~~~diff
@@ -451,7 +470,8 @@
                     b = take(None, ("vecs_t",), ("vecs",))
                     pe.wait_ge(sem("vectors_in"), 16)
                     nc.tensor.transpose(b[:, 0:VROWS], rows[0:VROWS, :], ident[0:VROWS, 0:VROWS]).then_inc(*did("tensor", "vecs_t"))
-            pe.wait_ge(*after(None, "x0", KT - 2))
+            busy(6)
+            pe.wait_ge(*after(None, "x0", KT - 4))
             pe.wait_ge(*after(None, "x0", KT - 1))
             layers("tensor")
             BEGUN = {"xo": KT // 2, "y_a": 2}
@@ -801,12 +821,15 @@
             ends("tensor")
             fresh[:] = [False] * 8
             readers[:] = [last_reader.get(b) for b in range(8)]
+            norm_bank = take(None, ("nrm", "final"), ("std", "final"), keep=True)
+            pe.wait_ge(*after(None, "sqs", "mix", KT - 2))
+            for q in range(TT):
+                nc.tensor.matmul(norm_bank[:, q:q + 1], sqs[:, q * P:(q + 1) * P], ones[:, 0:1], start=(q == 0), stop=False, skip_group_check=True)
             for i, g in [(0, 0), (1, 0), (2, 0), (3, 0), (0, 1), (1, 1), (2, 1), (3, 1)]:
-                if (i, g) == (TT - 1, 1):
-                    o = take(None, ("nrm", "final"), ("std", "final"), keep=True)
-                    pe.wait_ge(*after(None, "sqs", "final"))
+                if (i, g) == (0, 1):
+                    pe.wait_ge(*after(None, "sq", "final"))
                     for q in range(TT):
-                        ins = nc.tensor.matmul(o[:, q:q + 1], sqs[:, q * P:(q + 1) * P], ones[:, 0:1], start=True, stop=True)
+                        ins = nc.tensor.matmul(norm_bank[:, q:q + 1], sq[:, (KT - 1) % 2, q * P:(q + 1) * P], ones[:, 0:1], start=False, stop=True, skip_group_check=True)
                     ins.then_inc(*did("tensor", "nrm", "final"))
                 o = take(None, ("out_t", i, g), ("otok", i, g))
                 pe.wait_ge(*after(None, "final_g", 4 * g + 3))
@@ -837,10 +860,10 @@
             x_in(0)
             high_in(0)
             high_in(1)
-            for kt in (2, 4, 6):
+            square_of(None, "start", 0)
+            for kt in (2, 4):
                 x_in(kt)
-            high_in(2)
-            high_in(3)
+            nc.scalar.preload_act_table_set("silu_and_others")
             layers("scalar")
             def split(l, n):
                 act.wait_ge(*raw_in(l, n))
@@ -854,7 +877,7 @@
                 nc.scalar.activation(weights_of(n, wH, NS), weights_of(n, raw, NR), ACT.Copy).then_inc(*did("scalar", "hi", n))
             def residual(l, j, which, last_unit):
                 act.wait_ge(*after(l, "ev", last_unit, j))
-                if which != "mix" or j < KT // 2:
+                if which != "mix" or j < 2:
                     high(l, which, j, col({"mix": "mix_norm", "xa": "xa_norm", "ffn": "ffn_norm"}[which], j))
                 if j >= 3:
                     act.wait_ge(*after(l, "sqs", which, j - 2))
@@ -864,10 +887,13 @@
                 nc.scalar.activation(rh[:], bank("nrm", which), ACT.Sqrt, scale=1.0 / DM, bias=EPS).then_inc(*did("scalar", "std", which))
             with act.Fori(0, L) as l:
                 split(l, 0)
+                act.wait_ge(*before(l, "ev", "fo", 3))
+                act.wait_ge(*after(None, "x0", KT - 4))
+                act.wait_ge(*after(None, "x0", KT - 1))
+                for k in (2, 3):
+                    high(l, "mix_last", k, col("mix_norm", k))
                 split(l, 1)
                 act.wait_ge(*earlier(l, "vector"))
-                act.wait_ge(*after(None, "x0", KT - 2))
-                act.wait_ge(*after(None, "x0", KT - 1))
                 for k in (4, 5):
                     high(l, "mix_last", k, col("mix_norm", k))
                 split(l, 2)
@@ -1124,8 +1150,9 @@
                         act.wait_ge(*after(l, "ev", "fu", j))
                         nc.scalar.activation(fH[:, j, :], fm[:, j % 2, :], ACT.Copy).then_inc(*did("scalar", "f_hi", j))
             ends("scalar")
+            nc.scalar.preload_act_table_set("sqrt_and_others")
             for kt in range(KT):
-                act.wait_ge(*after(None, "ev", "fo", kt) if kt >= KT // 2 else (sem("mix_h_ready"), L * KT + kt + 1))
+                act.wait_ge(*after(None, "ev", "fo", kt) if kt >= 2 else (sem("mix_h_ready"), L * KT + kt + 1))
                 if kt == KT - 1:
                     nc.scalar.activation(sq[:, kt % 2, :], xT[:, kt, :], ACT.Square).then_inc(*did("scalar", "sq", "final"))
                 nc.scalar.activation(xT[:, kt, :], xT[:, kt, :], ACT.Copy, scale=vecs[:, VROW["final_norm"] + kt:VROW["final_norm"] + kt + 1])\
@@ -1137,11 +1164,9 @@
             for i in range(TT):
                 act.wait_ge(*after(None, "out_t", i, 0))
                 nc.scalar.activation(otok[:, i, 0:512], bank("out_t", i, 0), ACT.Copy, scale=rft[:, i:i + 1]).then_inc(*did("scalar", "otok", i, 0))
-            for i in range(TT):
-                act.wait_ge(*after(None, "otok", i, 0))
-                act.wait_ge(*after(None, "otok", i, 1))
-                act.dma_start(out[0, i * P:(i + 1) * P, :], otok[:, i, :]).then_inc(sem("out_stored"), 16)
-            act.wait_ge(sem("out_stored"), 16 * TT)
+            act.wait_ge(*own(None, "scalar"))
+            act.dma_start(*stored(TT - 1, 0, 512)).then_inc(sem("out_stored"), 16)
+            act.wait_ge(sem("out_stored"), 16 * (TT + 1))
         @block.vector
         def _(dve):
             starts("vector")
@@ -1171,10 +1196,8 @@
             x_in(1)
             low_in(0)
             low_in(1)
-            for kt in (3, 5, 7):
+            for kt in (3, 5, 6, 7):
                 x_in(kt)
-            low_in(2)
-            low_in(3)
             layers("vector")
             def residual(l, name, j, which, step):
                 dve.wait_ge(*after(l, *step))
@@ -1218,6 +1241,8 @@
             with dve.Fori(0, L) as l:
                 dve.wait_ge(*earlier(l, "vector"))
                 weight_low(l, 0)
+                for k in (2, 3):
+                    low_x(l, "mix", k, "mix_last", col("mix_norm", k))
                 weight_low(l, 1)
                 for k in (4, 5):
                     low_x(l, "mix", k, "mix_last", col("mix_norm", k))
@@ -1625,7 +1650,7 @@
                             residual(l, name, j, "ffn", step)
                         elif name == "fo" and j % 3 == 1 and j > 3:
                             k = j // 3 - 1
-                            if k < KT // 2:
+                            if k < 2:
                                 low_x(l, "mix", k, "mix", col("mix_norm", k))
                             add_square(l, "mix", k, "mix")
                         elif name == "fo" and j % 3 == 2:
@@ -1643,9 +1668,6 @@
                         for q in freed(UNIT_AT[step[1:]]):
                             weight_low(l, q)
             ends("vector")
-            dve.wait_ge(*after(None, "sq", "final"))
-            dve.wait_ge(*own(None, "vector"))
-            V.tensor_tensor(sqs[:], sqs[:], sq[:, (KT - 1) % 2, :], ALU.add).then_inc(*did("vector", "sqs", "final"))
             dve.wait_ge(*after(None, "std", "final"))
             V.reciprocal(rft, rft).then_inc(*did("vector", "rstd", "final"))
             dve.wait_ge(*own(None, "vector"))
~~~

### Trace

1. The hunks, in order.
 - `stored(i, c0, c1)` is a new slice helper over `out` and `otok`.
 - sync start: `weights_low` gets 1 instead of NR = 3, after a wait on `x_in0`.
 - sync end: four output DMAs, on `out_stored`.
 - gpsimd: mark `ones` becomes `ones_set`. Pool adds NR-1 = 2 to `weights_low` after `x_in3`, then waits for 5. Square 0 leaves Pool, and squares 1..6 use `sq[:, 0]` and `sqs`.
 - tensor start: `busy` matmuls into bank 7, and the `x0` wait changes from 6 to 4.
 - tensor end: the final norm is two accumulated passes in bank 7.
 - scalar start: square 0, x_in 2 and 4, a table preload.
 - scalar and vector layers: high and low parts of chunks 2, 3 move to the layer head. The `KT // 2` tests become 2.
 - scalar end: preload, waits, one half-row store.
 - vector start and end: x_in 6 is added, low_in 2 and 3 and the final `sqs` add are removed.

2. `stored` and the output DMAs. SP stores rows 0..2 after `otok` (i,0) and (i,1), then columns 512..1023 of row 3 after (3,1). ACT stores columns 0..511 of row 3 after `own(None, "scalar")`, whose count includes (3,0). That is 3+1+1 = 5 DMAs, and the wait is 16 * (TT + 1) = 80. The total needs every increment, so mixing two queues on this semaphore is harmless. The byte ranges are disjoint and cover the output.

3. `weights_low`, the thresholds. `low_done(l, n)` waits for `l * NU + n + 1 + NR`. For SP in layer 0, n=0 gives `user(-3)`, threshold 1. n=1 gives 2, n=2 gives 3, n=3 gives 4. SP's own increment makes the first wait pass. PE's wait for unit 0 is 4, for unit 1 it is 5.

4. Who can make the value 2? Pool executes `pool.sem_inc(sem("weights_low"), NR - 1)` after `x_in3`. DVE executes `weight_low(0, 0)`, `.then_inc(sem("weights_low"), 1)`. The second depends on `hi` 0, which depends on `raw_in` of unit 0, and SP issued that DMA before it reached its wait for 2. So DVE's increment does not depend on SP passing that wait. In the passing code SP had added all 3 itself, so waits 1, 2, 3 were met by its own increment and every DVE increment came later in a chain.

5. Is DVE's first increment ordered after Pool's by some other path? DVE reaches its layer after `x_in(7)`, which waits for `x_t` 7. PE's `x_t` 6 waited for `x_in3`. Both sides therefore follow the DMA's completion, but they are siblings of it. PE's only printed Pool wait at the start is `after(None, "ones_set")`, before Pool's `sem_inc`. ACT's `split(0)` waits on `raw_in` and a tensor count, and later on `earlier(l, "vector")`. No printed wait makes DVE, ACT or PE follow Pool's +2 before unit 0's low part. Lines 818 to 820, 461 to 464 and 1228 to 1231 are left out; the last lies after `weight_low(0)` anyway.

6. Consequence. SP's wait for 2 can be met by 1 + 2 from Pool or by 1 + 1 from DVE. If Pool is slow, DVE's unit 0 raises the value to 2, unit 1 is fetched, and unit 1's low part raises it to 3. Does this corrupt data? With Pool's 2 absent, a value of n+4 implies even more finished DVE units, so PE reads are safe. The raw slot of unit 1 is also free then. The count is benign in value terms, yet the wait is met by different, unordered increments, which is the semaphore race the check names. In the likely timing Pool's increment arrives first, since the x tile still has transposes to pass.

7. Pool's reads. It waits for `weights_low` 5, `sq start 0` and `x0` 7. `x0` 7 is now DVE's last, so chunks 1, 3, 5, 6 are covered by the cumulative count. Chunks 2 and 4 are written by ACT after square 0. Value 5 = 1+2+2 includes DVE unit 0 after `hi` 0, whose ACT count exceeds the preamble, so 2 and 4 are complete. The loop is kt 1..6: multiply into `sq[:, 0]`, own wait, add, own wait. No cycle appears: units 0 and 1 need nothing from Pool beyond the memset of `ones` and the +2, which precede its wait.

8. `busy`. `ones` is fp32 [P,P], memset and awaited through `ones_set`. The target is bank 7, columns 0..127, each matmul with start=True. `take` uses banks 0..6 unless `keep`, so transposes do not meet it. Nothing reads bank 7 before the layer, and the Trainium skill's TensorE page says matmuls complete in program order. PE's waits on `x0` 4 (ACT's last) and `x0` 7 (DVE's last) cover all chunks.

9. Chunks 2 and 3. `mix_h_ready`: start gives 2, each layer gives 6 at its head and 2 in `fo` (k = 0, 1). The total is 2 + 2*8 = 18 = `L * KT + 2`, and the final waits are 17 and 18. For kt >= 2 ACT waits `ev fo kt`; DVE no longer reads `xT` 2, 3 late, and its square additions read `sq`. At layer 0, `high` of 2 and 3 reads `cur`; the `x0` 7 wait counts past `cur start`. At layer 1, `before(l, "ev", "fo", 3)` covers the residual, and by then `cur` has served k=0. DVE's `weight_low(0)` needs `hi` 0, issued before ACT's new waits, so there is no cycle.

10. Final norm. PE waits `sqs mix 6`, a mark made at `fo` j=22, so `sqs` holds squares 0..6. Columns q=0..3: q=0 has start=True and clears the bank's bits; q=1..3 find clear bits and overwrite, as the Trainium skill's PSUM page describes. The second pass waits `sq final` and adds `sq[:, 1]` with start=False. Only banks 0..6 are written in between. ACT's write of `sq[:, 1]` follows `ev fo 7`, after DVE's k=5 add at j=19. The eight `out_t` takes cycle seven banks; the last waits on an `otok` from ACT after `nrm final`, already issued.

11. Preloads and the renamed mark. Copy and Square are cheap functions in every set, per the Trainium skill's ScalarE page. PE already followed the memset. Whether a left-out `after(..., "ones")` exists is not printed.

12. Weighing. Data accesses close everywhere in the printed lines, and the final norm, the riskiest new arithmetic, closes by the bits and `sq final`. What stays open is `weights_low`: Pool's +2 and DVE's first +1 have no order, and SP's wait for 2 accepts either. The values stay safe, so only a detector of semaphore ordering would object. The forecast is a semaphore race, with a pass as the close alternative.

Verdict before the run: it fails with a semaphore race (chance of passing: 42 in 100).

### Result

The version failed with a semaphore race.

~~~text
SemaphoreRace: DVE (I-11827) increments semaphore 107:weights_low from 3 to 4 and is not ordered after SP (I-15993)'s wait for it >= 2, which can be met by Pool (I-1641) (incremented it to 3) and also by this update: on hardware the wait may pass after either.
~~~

Task description: Would you retype the lines above from the one with "from 6 to 4." down to the one with "unit 1 it is 5.", word for word, both ends included and no other lines?

Response area:
 - tensor start: `busy` matmuls into bank 7, and the `x0` wait changes from 6 to 4.
 - tensor end: the final norm is two accumulated passes in bank 7.
 - scalar start: square 0, x_in 2 and 4, a table preload.
 - scalar and vector layers: high and low parts of chunks 2, 3 move to the layer head. The `KT // 2` tests become 2.
 - scalar end: preload, waits, one half-row store.
 - vector start and end: x_in 6 is added, low_in 2 and 3 and the final `sqs` add are removed.

2. `stored` and the output DMAs. SP stores rows 0..2 after `otok` (i,0) and (i,1), then columns 512..1023 of row 3 after (3,1). ACT stores columns 0..511 of row 3 after `own(None, "scalar")`, whose count includes (3,0). That is 3+1+1 = 5 DMAs, and the wait is 16 * (TT + 1) = 80. The total needs every increment, so mixing two queues on this semaphore is harmless. The byte ranges are disjoint and cover the output.

3. `weights_low`, the thresholds. `low_done(l, n)` waits for `l * NU + n + 1 + NR`. For SP in layer 0, n=0 gives `user(-3)`, threshold 1. n=1 gives 2, n=2 gives 3, n=3 gives 4. SP's own increment makes the first wait pass. PE's wait for unit 0 is 4, for unit 1 it is 5.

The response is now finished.